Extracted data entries
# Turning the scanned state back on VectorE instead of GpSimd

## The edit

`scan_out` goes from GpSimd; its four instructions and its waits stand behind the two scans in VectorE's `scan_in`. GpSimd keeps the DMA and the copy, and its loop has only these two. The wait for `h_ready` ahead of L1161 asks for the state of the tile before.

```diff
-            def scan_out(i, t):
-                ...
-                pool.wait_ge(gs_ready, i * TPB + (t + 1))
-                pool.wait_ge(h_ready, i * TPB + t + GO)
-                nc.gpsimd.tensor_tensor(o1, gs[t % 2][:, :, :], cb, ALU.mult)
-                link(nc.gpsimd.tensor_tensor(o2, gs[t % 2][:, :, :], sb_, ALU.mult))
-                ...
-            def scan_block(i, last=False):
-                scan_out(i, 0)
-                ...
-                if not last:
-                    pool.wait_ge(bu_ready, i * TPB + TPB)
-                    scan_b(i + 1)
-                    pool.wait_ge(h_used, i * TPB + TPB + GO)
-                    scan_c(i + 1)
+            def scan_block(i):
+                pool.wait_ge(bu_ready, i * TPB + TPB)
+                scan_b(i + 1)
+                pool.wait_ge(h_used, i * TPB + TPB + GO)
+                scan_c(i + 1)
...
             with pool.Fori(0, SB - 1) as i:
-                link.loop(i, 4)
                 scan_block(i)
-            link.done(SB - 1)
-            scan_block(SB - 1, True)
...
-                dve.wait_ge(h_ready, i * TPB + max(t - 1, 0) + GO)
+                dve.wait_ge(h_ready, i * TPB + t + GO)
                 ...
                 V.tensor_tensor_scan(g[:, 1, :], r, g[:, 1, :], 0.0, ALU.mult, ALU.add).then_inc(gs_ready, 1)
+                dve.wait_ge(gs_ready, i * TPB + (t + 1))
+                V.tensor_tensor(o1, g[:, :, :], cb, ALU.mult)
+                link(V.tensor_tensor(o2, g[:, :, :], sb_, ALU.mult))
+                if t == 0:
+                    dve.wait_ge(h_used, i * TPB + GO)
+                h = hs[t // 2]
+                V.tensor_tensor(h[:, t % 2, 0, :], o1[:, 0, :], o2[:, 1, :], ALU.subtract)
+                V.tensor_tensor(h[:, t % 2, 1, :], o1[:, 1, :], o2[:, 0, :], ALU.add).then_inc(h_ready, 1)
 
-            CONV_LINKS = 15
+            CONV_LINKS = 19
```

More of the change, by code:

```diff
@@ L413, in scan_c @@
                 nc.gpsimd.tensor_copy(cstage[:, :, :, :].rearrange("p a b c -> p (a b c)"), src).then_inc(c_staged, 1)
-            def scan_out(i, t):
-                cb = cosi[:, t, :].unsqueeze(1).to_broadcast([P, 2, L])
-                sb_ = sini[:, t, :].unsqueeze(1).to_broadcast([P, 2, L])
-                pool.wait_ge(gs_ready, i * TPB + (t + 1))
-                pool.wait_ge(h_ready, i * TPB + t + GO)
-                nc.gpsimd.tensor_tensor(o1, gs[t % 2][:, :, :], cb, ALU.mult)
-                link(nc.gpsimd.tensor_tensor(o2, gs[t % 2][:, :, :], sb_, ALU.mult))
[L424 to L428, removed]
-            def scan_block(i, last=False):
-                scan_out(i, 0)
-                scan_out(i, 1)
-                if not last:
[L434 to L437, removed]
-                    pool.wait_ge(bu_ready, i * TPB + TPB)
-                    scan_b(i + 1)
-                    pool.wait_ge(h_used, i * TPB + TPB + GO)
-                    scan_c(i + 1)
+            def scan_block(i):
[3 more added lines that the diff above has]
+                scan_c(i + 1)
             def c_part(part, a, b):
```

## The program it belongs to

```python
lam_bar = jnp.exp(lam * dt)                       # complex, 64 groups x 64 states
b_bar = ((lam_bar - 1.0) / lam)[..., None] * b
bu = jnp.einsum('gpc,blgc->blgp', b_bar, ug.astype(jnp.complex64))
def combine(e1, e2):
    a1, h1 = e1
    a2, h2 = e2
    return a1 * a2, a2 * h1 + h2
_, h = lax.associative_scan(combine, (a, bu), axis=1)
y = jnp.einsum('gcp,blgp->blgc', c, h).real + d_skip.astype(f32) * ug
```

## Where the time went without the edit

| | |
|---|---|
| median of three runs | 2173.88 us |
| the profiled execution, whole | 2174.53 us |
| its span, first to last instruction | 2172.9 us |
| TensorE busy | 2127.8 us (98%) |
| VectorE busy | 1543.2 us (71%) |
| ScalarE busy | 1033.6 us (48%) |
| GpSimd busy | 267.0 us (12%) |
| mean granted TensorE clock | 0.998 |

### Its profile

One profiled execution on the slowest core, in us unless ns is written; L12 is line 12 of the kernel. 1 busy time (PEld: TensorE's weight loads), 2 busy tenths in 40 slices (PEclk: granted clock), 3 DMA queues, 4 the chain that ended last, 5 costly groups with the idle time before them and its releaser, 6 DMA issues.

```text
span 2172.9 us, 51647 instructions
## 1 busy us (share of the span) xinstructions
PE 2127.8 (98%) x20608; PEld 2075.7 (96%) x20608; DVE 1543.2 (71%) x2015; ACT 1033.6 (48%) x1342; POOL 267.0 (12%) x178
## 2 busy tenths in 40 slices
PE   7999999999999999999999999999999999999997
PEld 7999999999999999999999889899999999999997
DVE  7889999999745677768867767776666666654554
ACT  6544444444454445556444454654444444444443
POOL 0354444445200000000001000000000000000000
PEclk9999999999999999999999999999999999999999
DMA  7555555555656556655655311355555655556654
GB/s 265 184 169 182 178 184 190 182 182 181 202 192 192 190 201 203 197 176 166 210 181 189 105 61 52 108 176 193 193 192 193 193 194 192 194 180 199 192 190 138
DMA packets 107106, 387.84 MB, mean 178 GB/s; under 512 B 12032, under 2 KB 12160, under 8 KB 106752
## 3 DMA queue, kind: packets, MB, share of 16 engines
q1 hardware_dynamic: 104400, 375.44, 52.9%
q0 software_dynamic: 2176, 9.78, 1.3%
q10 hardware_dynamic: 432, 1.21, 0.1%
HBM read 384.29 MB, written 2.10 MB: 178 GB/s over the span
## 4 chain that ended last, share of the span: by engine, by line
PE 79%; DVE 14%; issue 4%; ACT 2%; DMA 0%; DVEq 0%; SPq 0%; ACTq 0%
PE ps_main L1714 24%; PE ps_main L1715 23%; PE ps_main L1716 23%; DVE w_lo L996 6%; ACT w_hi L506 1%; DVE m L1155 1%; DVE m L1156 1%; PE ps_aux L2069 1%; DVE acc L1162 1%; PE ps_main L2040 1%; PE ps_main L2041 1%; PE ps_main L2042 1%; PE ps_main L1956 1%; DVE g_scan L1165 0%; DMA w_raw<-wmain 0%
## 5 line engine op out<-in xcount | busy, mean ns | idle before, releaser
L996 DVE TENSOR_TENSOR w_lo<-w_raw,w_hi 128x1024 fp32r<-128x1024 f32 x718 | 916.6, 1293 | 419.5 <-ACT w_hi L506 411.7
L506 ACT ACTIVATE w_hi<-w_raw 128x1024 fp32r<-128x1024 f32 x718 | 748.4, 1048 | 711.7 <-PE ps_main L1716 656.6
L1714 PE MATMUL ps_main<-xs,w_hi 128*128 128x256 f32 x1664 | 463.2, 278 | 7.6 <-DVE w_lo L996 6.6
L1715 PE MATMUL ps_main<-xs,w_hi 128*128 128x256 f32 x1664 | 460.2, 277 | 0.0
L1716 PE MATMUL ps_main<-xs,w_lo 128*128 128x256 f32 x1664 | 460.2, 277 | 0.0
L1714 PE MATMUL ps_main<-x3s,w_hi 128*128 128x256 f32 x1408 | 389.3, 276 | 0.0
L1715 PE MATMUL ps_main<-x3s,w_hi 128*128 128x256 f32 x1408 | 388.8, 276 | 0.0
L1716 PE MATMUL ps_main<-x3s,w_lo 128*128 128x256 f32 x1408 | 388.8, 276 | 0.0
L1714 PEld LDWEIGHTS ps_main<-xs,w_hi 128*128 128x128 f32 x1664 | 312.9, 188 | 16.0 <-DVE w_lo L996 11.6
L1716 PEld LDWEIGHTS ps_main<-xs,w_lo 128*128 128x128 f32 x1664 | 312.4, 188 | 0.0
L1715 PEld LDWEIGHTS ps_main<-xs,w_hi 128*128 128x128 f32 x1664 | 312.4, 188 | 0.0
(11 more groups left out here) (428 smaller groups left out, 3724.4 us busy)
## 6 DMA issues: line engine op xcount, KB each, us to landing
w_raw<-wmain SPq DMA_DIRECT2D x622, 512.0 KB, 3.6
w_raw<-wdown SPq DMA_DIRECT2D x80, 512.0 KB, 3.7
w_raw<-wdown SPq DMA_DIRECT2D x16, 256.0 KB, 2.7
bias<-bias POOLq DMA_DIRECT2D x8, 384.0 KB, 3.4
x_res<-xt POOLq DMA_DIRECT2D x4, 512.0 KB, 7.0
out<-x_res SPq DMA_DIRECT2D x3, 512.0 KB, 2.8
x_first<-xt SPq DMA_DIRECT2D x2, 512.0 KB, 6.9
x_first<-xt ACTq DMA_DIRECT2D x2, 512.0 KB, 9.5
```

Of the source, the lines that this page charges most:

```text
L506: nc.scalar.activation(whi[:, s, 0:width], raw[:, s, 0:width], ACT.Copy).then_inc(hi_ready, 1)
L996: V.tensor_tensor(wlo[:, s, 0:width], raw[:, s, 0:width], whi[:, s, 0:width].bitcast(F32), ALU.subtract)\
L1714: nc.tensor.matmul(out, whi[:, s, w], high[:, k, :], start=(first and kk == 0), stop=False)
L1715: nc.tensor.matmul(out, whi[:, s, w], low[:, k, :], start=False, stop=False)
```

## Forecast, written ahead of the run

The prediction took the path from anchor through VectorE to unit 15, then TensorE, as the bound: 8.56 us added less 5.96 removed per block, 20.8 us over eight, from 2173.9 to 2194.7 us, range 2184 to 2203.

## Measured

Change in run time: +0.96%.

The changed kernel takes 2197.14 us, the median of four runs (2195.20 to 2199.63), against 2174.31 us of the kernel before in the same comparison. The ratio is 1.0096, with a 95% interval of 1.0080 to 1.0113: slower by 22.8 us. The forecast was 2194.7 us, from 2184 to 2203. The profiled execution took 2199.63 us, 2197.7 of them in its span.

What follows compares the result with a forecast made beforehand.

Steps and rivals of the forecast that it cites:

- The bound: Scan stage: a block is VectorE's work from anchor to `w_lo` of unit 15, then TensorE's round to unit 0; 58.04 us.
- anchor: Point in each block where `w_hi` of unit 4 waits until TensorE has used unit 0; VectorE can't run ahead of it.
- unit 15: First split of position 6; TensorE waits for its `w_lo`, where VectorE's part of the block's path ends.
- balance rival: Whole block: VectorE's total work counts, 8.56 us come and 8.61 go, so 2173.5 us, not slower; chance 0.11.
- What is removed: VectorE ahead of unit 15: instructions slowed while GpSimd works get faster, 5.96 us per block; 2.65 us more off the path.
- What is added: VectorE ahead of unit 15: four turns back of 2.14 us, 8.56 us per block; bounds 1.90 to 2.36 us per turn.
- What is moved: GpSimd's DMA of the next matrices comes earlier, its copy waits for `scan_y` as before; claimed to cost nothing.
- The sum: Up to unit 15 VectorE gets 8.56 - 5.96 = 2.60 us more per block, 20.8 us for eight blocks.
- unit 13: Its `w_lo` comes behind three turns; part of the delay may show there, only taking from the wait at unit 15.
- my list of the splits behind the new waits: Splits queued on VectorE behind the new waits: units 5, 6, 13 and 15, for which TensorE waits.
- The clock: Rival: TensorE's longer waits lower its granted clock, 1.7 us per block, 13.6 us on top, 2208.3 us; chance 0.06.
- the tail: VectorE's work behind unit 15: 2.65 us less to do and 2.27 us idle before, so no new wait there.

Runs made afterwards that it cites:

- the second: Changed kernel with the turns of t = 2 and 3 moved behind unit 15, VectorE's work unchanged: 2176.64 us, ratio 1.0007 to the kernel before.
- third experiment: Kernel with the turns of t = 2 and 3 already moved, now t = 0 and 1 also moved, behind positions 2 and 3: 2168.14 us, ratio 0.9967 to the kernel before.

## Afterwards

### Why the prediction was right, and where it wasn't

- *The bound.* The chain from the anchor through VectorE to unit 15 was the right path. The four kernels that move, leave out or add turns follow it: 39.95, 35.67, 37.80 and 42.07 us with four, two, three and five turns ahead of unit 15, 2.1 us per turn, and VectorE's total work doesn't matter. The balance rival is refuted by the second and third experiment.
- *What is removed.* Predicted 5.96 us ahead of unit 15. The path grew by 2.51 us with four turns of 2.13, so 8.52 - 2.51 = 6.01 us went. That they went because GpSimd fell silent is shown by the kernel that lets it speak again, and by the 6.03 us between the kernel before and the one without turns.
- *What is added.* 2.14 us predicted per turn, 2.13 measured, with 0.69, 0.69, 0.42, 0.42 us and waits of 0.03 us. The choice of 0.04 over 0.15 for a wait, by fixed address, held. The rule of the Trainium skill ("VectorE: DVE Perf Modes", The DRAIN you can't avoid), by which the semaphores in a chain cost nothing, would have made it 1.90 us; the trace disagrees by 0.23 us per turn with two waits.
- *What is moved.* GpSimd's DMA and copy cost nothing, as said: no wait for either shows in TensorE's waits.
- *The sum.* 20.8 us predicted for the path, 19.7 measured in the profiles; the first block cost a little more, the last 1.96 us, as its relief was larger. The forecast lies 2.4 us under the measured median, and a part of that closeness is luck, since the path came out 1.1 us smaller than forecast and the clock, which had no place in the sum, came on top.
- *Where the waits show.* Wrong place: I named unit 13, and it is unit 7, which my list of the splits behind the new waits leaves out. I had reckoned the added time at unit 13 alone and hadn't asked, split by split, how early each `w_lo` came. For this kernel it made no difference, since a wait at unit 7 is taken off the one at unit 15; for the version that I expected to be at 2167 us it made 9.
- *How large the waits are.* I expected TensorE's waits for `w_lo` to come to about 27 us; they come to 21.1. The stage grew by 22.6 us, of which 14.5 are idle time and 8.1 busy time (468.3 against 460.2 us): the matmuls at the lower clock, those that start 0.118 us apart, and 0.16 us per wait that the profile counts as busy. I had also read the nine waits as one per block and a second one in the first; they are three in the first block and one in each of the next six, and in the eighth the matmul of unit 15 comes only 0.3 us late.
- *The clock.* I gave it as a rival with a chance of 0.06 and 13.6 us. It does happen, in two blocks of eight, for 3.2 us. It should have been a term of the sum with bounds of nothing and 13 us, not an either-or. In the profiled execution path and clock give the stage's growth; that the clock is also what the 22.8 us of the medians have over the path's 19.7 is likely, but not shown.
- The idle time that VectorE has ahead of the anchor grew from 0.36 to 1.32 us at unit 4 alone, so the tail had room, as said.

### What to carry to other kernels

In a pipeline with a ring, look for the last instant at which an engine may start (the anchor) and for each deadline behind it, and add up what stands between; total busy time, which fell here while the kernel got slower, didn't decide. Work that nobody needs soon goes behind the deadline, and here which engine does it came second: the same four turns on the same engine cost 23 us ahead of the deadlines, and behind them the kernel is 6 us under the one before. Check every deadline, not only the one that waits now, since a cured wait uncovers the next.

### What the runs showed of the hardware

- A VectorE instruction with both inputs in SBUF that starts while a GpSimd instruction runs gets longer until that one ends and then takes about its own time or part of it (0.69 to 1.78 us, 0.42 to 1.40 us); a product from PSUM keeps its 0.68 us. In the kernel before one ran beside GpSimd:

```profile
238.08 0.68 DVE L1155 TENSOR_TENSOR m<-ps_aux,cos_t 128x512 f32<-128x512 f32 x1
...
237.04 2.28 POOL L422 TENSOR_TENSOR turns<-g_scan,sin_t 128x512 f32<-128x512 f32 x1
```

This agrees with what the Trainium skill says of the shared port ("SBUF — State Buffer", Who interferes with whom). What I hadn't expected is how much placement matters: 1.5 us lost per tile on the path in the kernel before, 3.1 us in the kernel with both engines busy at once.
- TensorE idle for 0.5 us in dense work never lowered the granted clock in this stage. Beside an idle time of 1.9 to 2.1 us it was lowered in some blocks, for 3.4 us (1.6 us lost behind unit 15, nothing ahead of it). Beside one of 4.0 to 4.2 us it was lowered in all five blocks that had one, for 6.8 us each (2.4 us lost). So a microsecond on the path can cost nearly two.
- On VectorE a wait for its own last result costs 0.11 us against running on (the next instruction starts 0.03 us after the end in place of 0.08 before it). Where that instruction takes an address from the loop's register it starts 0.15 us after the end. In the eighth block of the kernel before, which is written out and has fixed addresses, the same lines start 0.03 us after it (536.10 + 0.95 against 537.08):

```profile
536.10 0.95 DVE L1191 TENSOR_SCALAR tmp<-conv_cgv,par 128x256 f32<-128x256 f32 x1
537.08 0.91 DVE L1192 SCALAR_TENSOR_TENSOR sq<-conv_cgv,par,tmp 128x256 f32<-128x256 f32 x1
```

_Exercise_
Would you show every line in the data above that contains the string "xcount"?

_Solution to this exercise_
## 5 line engine op out<-in xcount | busy, mean ns | idle before, releaser
## 6 DMA issues: line engine op xcount, KB each, us to landing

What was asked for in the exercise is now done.